Task to carry out :: Please copy out the entries until you have copied the line that contains "lnr = lambda", beginning with the first line.

━━━ Data ━━━

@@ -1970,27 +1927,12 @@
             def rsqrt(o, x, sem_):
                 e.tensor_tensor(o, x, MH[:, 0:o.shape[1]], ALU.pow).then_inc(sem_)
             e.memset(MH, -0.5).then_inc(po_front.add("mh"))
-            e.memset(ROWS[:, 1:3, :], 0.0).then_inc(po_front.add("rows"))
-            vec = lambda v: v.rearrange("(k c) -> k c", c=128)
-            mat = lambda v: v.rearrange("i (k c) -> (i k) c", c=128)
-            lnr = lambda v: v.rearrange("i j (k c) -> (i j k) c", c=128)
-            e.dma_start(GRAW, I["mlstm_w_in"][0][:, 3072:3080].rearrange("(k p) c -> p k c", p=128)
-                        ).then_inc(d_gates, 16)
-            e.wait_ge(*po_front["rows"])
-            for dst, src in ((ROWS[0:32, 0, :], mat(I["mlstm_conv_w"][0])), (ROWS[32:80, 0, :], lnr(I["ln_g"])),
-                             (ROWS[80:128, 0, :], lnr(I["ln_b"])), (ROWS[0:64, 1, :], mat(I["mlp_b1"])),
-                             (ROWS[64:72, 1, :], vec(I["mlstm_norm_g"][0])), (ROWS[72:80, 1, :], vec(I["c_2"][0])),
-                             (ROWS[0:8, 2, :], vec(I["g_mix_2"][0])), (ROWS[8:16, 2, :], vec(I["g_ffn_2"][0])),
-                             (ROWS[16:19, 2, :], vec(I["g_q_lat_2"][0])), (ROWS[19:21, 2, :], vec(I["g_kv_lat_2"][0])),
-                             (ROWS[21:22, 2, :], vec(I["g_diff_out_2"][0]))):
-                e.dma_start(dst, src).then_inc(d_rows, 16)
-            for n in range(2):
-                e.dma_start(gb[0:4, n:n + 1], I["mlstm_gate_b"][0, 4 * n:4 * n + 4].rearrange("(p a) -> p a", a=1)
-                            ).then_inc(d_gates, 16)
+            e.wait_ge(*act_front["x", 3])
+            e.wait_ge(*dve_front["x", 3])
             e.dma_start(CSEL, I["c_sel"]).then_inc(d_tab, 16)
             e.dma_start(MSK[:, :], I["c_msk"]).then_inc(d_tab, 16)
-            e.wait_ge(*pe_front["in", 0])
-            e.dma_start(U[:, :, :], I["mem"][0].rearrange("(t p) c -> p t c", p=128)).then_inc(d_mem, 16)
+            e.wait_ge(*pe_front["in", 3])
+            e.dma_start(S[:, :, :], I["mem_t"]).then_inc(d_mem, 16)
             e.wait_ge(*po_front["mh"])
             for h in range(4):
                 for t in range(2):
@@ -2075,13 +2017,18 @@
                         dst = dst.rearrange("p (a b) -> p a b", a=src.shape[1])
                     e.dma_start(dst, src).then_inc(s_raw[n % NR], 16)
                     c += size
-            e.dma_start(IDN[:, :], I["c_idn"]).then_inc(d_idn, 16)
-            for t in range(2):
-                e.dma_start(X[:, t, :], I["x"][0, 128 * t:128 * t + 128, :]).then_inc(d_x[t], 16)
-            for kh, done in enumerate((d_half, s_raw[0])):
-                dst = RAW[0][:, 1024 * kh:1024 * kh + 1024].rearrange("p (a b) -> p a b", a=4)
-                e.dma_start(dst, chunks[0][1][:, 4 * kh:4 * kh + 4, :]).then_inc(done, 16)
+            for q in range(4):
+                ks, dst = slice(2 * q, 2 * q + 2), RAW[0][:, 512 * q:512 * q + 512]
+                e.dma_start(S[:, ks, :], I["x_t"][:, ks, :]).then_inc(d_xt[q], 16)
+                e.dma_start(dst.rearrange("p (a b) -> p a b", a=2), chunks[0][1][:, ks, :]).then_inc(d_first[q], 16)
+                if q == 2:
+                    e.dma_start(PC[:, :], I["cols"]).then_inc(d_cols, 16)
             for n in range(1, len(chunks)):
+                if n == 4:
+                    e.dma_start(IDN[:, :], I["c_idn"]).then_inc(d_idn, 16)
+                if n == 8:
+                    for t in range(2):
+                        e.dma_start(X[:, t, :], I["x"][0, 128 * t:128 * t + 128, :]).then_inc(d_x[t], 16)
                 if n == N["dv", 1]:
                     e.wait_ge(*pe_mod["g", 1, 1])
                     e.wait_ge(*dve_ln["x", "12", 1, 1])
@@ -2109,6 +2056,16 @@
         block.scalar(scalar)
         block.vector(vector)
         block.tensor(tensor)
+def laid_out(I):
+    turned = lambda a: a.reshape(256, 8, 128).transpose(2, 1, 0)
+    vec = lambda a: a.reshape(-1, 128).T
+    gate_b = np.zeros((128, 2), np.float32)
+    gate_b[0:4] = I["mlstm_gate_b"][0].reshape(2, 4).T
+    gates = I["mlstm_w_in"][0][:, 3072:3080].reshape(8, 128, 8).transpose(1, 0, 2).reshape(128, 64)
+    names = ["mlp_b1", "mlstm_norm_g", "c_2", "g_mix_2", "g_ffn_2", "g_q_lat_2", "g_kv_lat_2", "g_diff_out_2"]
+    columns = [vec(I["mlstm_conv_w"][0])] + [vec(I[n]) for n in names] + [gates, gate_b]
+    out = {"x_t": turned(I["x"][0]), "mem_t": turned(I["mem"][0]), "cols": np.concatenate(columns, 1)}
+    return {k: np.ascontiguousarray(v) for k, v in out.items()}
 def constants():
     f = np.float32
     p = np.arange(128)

━━━

Solution ::
@@ -1970,27 +1927,12 @@
             def rsqrt(o, x, sem_):
                 e.tensor_tensor(o, x, MH[:, 0:o.shape[1]], ALU.pow).then_inc(sem_)
             e.memset(MH, -0.5).then_inc(po_front.add("mh"))
-            e.memset(ROWS[:, 1:3, :], 0.0).then_inc(po_front.add("rows"))
-            vec = lambda v: v.rearrange("(k c) -> k c", c=128)
-            mat = lambda v: v.rearrange("i (k c) -> (i k) c", c=128)
-            lnr = lambda v: v.rearrange("i j (k c) -> (i j k) c", c=128)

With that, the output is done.